RAW DATA section start

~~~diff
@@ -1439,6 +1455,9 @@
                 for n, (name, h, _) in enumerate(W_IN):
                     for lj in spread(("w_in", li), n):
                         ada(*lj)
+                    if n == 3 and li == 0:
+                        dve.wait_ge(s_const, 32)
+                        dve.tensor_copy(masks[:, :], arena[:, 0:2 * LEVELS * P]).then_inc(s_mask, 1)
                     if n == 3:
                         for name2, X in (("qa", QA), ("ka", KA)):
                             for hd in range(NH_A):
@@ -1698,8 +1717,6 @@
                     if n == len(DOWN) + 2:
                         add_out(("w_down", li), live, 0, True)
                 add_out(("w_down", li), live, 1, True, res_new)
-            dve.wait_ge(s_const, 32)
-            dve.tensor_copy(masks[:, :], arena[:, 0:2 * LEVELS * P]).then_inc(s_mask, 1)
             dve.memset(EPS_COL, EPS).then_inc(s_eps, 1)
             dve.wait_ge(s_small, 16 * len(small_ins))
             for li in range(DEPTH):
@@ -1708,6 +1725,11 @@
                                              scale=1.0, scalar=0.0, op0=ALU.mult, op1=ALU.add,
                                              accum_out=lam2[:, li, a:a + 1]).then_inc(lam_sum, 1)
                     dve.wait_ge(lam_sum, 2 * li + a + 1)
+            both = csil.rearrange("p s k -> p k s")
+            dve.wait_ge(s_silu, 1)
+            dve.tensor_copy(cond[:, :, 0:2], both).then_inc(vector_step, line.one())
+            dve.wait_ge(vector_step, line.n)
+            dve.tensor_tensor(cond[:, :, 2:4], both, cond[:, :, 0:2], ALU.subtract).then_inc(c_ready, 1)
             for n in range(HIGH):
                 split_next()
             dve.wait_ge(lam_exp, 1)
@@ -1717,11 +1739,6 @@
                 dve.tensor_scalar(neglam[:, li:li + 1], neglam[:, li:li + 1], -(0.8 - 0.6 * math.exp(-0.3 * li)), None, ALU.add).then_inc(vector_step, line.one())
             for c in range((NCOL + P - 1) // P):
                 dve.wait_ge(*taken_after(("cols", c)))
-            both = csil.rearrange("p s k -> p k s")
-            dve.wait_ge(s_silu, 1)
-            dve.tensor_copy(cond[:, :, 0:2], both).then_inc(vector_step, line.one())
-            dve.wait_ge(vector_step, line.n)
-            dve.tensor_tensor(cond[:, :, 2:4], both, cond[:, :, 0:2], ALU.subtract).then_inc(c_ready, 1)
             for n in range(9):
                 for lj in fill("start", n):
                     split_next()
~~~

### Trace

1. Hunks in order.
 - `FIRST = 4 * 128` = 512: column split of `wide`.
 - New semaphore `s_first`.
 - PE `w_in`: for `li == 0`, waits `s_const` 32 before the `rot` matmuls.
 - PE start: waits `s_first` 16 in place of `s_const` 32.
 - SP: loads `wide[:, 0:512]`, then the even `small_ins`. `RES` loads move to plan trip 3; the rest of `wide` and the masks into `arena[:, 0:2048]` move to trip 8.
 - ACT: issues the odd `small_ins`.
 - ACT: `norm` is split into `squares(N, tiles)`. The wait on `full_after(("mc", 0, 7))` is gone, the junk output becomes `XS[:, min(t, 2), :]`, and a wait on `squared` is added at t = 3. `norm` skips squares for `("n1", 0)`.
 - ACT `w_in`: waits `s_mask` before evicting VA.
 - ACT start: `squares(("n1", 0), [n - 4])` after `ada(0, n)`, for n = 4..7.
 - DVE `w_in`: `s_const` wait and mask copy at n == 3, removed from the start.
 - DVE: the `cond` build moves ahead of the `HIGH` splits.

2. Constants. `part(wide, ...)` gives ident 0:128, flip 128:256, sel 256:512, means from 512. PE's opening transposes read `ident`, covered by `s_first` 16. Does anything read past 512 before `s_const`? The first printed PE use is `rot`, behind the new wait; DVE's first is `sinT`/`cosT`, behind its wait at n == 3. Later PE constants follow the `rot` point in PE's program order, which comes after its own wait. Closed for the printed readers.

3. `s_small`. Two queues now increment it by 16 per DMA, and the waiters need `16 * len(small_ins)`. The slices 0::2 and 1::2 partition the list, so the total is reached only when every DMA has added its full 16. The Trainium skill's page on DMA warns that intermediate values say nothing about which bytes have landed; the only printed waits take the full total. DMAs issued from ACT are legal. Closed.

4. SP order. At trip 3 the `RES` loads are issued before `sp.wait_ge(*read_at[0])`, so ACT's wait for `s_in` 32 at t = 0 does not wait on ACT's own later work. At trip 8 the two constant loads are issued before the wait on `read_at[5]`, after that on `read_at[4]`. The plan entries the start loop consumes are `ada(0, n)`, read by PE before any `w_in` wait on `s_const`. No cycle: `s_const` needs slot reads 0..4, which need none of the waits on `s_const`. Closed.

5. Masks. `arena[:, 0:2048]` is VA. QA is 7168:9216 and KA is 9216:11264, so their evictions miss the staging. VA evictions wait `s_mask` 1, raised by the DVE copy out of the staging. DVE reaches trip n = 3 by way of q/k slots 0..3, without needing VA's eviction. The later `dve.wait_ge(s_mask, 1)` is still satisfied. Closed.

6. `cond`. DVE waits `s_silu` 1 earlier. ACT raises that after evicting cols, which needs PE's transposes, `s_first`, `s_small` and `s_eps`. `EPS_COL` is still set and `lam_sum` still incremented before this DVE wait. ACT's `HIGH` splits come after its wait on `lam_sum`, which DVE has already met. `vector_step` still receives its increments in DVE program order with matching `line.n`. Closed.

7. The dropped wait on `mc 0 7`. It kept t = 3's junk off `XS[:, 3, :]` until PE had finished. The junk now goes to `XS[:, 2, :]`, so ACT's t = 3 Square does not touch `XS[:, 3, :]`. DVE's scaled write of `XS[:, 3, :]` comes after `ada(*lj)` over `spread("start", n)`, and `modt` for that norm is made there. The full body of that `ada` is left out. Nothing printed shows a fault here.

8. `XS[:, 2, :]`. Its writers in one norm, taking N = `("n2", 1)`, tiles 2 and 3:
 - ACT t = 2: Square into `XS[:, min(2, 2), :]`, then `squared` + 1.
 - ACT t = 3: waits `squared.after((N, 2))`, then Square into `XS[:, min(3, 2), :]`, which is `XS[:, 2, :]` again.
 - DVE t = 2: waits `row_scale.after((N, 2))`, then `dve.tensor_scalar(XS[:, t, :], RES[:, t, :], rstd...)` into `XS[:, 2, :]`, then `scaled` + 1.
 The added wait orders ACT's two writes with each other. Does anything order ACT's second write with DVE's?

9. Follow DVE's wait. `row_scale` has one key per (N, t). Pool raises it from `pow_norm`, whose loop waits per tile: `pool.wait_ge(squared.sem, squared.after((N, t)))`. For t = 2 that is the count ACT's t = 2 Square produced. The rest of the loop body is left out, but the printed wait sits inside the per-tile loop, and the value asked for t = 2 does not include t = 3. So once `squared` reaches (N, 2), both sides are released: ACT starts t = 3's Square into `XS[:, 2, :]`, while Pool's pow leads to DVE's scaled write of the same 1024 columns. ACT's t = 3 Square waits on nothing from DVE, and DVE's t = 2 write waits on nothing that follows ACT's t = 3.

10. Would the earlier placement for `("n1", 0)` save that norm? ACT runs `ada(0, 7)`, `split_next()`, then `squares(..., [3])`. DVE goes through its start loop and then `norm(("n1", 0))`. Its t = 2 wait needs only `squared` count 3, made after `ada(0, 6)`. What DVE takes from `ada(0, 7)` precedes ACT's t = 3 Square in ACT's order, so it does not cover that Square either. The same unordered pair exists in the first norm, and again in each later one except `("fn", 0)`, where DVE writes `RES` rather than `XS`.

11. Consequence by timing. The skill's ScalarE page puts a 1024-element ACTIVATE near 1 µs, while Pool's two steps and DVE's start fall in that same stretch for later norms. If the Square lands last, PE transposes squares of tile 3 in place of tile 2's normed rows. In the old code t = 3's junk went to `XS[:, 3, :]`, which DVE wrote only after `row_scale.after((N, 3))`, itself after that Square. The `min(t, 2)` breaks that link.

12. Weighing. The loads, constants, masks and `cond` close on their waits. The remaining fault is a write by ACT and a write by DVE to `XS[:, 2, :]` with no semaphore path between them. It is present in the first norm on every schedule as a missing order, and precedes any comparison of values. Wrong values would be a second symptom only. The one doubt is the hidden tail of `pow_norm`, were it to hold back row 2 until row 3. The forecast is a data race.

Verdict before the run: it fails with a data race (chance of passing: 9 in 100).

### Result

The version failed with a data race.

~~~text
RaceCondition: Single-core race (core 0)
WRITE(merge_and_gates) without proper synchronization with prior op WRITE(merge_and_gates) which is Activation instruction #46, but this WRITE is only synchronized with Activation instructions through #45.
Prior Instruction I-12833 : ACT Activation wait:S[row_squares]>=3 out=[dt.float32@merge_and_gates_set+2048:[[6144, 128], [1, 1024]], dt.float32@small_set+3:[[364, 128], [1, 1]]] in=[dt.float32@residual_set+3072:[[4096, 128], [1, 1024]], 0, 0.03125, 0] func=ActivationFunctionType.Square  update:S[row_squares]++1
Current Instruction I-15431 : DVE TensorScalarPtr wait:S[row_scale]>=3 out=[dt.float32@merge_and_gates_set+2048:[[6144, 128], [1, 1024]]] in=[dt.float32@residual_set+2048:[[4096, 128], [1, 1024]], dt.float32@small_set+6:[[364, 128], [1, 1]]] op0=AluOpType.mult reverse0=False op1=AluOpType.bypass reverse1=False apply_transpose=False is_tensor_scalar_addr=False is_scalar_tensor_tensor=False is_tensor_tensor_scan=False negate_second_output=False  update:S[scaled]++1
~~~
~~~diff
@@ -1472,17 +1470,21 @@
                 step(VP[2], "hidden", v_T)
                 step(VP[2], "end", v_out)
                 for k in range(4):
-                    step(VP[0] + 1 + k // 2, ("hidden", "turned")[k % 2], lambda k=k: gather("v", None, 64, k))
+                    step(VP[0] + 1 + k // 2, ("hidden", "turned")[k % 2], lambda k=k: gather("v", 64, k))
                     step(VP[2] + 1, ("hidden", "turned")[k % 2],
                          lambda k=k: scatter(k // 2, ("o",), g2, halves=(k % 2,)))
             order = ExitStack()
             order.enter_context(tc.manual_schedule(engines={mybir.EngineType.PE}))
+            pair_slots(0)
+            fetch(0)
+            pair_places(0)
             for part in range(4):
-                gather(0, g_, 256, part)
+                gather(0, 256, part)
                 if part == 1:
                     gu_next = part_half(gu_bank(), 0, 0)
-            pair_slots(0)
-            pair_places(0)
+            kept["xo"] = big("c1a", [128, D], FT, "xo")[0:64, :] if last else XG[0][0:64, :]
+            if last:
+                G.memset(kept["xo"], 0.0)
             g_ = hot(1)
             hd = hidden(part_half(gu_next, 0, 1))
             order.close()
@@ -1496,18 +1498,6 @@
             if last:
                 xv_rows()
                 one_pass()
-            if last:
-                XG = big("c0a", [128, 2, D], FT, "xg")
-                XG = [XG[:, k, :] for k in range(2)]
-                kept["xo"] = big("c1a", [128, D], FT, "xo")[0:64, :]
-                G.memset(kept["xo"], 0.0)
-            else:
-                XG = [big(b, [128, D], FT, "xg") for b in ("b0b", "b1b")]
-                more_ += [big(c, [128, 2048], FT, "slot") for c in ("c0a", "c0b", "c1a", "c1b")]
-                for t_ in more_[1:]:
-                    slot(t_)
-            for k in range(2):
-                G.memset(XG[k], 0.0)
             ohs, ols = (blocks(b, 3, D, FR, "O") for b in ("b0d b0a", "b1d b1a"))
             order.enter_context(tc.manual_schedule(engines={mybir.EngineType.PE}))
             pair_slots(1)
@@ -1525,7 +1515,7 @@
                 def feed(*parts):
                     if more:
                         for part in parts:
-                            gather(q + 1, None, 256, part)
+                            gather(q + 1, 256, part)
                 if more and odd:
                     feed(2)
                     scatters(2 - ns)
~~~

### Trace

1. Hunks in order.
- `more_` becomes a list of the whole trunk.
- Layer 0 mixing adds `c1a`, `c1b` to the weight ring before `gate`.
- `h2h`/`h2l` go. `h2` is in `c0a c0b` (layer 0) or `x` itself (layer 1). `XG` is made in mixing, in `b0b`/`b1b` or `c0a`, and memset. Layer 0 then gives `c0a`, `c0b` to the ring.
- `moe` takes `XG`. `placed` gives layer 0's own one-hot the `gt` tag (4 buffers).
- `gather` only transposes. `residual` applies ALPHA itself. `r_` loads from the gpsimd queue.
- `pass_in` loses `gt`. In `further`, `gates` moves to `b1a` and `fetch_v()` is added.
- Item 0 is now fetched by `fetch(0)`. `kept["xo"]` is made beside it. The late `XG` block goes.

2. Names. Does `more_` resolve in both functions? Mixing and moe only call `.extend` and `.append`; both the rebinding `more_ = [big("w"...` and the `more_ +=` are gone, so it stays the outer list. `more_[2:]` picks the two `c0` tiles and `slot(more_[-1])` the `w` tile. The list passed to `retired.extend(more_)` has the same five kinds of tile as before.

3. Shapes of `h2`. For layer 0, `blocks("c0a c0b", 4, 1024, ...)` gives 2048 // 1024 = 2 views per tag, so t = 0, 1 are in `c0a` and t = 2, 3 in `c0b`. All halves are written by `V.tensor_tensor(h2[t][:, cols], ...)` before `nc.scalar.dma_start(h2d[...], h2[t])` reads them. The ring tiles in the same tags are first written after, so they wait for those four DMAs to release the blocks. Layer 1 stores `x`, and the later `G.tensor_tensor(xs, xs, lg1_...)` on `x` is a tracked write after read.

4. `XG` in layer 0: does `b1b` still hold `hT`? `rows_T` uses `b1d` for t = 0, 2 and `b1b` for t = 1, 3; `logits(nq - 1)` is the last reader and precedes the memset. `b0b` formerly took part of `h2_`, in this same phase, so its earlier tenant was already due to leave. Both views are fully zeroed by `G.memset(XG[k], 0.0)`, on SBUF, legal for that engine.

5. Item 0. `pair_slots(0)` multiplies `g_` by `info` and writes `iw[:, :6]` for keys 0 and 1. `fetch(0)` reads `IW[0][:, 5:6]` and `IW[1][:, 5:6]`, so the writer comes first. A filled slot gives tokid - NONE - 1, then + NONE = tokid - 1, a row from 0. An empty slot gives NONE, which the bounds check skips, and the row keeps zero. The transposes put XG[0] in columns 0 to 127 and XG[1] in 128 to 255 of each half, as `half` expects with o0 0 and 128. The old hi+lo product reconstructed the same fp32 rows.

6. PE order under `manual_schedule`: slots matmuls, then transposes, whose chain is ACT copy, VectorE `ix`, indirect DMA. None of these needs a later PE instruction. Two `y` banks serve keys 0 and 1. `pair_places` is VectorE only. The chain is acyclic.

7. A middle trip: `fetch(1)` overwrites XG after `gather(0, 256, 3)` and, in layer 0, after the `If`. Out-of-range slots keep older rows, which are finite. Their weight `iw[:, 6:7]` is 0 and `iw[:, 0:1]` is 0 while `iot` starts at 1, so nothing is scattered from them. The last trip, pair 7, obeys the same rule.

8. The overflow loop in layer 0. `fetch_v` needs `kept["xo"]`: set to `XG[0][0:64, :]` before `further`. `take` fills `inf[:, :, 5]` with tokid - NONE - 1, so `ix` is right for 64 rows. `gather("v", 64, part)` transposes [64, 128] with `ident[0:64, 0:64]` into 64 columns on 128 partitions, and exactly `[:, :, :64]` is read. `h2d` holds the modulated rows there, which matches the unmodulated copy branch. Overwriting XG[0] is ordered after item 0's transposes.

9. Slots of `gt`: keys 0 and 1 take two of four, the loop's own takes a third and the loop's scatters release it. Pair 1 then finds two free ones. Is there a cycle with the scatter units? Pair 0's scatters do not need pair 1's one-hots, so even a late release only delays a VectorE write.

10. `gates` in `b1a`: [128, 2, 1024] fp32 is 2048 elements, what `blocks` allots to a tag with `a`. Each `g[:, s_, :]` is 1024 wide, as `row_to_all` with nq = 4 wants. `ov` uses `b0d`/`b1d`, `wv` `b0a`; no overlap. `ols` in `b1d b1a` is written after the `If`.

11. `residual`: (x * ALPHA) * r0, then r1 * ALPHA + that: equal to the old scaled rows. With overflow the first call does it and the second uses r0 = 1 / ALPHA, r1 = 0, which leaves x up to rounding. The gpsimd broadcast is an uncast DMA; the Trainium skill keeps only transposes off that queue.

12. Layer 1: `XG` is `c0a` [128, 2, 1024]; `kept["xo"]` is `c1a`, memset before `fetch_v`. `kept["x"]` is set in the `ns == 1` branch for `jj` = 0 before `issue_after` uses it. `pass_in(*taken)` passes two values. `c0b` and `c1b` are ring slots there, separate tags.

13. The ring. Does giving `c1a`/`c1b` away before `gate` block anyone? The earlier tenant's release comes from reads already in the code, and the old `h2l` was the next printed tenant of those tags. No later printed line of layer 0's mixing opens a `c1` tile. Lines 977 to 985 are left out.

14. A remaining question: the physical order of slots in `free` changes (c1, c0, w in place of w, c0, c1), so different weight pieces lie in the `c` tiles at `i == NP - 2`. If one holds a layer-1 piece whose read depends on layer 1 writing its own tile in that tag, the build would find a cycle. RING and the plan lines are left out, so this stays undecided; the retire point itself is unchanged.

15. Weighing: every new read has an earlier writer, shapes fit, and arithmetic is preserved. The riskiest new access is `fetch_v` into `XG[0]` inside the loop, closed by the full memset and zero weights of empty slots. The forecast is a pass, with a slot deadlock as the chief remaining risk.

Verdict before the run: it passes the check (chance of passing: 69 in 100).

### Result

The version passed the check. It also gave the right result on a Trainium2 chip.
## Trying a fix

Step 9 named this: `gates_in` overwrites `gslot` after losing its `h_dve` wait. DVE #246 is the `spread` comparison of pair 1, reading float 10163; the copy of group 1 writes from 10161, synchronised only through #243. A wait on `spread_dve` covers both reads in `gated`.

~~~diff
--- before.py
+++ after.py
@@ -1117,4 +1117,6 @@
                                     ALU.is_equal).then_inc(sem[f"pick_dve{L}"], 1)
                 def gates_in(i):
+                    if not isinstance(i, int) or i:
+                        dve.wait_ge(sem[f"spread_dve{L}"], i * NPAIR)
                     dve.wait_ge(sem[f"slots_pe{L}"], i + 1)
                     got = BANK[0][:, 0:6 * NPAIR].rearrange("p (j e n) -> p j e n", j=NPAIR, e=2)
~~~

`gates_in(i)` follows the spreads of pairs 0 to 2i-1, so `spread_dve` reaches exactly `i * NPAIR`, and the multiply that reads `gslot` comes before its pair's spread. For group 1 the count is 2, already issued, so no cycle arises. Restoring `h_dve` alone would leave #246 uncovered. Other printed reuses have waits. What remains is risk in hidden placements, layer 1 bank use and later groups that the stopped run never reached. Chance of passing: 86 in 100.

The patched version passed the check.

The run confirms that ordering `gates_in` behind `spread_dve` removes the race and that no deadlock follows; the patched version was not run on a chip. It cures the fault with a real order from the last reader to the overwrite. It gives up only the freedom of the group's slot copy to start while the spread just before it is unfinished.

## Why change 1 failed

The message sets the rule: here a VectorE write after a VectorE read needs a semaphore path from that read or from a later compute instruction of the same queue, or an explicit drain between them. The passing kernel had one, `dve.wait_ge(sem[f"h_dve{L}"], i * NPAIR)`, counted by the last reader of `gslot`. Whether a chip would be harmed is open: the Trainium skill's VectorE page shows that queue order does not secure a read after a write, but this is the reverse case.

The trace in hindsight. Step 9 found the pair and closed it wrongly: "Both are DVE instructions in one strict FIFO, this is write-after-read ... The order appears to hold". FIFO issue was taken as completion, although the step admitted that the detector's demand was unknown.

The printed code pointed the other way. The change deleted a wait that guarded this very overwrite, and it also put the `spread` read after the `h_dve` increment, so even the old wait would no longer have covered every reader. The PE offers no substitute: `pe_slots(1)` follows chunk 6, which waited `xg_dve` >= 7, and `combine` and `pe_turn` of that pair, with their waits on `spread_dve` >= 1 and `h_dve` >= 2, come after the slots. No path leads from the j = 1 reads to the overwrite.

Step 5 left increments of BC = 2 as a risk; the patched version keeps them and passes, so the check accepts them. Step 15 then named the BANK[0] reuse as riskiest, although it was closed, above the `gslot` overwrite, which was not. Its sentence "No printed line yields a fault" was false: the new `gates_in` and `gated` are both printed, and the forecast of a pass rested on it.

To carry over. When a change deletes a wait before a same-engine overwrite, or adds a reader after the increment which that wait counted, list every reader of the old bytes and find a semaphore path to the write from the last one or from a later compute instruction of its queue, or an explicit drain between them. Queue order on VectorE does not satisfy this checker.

RAW DATA section end

From the records above, print exactly the lines that run from the line with "the whole trunk." to the line with "to the ring.", inclusive.

▶ [TASK ANSWER]
- `more_` becomes a list of the whole trunk.
- Layer 0 mixing adds `c1a`, `c1b` to the weight ring before `gate`.
- `h2h`/`h2l` go. `h2` is in `c0a c0b` (layer 0) or `x` itself (layer 1). `XG` is made in mixing, in `b0b`/`b1b` or `c0a`, and memset. Layer 0 then gives `c0a`, `c0b` to the ring.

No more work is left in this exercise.